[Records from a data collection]
_ _ _ _ _

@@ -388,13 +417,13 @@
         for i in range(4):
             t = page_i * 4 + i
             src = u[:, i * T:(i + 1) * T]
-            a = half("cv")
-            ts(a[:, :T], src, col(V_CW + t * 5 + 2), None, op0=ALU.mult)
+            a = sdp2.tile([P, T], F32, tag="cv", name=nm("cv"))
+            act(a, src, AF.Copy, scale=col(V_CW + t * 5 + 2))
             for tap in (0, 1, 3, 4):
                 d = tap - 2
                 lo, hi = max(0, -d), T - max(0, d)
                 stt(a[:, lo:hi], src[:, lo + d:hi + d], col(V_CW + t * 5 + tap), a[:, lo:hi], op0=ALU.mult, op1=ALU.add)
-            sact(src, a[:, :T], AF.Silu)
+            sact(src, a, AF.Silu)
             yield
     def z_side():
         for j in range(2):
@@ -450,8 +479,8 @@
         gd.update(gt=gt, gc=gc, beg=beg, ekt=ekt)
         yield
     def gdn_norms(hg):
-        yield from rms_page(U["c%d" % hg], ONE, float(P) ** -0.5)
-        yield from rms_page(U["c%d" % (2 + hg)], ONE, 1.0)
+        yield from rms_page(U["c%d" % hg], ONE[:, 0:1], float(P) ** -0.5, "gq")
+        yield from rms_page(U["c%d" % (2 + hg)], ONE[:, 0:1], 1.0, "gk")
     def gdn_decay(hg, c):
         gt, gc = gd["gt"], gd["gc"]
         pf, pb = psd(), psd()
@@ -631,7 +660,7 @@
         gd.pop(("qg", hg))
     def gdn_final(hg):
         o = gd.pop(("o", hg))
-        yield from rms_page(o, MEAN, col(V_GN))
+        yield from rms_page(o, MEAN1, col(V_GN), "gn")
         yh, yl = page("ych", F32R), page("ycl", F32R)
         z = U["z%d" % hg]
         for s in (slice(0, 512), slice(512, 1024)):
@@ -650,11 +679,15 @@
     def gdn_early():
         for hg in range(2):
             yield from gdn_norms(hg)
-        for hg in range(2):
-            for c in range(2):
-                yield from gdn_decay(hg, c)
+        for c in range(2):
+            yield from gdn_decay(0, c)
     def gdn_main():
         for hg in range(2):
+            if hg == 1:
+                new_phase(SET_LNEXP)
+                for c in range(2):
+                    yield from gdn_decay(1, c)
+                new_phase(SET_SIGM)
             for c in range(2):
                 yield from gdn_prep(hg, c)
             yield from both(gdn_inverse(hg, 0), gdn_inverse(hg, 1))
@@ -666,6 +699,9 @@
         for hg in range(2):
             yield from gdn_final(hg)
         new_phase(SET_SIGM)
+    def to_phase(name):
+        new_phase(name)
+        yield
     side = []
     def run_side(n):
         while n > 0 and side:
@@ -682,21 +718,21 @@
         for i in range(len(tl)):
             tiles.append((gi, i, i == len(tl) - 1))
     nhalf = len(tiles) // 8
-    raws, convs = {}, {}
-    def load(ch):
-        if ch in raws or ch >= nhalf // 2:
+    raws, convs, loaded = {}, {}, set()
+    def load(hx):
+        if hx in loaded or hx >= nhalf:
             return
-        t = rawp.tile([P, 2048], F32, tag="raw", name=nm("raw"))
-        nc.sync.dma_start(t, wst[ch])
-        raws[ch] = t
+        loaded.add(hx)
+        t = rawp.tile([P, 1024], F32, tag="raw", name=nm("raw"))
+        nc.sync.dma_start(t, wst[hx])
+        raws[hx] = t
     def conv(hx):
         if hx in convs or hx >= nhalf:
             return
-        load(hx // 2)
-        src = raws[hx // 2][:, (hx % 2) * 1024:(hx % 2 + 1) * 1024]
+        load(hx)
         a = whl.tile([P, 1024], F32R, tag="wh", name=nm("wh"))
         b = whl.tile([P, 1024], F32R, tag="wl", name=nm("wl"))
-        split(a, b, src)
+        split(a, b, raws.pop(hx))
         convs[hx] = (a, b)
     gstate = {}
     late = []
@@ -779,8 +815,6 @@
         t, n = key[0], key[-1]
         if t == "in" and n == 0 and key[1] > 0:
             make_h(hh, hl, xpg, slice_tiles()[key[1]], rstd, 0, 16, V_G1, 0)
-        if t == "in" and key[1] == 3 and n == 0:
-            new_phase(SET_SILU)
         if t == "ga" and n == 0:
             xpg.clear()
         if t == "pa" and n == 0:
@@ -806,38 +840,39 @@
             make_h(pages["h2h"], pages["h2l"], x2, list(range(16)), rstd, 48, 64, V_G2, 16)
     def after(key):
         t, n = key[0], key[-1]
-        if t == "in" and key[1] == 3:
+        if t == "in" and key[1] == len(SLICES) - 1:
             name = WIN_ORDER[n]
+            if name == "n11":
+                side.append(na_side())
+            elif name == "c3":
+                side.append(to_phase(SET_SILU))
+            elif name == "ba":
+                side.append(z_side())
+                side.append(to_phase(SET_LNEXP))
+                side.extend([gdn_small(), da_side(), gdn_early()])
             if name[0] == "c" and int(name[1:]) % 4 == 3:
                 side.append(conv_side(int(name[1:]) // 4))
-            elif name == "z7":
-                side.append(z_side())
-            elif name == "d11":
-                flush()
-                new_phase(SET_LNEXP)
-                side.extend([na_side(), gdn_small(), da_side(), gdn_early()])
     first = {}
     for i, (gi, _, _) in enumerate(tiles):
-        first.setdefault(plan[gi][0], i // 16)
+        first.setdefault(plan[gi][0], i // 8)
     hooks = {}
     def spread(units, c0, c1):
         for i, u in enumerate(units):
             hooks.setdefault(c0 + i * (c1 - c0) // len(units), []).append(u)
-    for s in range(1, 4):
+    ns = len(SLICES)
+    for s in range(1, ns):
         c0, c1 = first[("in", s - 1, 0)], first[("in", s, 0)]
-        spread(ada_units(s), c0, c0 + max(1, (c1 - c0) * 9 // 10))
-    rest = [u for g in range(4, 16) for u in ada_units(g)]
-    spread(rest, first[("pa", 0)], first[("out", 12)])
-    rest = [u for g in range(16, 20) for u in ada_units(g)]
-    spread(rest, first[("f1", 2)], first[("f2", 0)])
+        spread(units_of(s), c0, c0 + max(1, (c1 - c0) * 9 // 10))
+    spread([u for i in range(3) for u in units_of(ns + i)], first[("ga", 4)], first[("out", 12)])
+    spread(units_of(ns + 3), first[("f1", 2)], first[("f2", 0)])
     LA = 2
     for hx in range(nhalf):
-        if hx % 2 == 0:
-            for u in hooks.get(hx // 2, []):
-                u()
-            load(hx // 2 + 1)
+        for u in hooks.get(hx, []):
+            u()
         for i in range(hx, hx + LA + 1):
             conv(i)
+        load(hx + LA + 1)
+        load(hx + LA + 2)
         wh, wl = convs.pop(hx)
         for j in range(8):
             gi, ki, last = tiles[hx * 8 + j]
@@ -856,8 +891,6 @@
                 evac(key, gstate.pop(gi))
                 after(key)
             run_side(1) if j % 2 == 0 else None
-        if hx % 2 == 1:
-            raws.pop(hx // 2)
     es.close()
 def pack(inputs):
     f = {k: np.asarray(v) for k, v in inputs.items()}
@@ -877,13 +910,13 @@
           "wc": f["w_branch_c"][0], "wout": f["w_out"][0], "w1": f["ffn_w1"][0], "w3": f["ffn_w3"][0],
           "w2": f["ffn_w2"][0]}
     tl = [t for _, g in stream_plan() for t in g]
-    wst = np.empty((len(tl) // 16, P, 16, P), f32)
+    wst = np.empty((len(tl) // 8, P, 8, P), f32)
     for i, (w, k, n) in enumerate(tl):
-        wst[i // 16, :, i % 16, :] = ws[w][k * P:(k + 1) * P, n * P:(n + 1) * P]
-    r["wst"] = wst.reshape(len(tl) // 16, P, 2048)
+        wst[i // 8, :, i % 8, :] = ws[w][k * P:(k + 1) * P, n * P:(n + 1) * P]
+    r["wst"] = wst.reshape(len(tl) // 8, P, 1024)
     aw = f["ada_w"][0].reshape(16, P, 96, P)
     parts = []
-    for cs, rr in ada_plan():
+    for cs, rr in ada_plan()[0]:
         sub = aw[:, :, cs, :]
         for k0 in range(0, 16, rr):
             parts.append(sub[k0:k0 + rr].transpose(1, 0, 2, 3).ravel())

_ _ _ _ _

_Work instruction_
Scan the data above. Return every line with "rstd" in it.

_Task solution_
             make_h(hh, hl, xpg, slice_tiles()[key[1]], rstd, 0, 16, V_G1, 0)
             make_h(pages["h2h"], pages["h2l"], x2, list(range(16)), rstd, 48, 64, V_G2, 16)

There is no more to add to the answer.